## EXERCISE PROMPT
The answer must be an exact reproduction of all the entries.

## SUPPLIED ENTRIES
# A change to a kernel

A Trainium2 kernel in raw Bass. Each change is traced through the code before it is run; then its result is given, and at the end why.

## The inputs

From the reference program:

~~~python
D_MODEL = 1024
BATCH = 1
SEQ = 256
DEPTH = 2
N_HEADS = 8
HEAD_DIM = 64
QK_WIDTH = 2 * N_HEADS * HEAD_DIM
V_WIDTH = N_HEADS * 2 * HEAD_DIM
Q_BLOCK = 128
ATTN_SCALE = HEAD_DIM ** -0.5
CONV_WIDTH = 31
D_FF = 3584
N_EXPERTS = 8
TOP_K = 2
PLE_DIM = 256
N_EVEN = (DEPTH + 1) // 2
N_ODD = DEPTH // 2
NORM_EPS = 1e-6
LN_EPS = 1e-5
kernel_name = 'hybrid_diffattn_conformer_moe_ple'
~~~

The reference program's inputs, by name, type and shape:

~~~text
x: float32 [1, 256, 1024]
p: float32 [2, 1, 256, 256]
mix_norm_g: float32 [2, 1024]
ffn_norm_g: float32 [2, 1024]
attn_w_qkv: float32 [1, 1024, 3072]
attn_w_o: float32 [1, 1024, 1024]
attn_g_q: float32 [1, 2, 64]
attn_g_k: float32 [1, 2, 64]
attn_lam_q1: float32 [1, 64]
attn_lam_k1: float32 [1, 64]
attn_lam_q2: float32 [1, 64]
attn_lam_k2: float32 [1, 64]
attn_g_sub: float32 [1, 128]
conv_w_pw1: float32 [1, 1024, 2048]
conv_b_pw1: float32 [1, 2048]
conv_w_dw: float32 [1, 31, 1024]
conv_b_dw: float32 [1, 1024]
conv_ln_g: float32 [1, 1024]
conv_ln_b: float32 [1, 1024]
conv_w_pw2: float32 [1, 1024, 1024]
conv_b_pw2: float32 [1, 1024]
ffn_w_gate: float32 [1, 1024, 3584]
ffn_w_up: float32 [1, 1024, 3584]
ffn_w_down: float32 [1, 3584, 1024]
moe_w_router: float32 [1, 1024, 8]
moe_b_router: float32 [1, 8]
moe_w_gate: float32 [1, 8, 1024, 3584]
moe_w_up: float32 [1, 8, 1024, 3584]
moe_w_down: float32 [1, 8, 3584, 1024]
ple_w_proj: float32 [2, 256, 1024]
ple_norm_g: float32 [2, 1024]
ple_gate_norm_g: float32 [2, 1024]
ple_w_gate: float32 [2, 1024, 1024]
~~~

## EXERCISE SOLUTION
# A change to a kernel

A Trainium2 kernel in raw Bass. Each change is traced through the code before it is run; then its result is given, and at the end why.

## The inputs

From the reference program:

~~~python
D_MODEL = 1024
BATCH = 1
SEQ = 256
DEPTH = 2
N_HEADS = 8
HEAD_DIM = 64
QK_WIDTH = 2 * N_HEADS * HEAD_DIM
V_WIDTH = N_HEADS * 2 * HEAD_DIM
Q_BLOCK = 128
ATTN_SCALE = HEAD_DIM ** -0.5
CONV_WIDTH = 31
D_FF = 3584
N_EXPERTS = 8
TOP_K = 2
PLE_DIM = 256
N_EVEN = (DEPTH + 1) // 2
N_ODD = DEPTH // 2
NORM_EPS = 1e-6
LN_EPS = 1e-5
kernel_name = 'hybrid_diffattn_conformer_moe_ple'
~~~

The reference program's inputs, by name, type and shape:

~~~text
x: float32 [1, 256, 1024]
p: float32 [2, 1, 256, 256]
mix_norm_g: float32 [2, 1024]
ffn_norm_g: float32 [2, 1024]
attn_w_qkv: float32 [1, 1024, 3072]
attn_w_o: float32 [1, 1024, 1024]
attn_g_q: float32 [1, 2, 64]
attn_g_k: float32 [1, 2, 64]
attn_lam_q1: float32 [1, 64]
attn_lam_k1: float32 [1, 64]
attn_lam_q2: float32 [1, 64]
attn_lam_k2: float32 [1, 64]
attn_g_sub: float32 [1, 128]
conv_w_pw1: float32 [1, 1024, 2048]
conv_b_pw1: float32 [1, 2048]
conv_w_dw: float32 [1, 31, 1024]
conv_b_dw: float32 [1, 1024]
conv_ln_g: float32 [1, 1024]
conv_ln_b: float32 [1, 1024]
conv_w_pw2: float32 [1, 1024, 1024]
conv_b_pw2: float32 [1, 1024]
ffn_w_gate: float32 [1, 1024, 3584]
ffn_w_up: float32 [1, 1024, 3584]
ffn_w_down: float32 [1, 3584, 1024]
moe_w_router: float32 [1, 1024, 8]
moe_b_router: float32 [1, 8]
moe_w_gate: float32 [1, 8, 1024, 3584]
moe_w_up: float32 [1, 8, 1024, 3584]
moe_w_down: float32 [1, 8, 3584, 1024]
ple_w_proj: float32 [2, 256, 1024]
ple_norm_g: float32 [2, 1024]
ple_gate_norm_g: float32 [2, 1024]
ple_w_gate: float32 [2, 1024, 1024]
~~~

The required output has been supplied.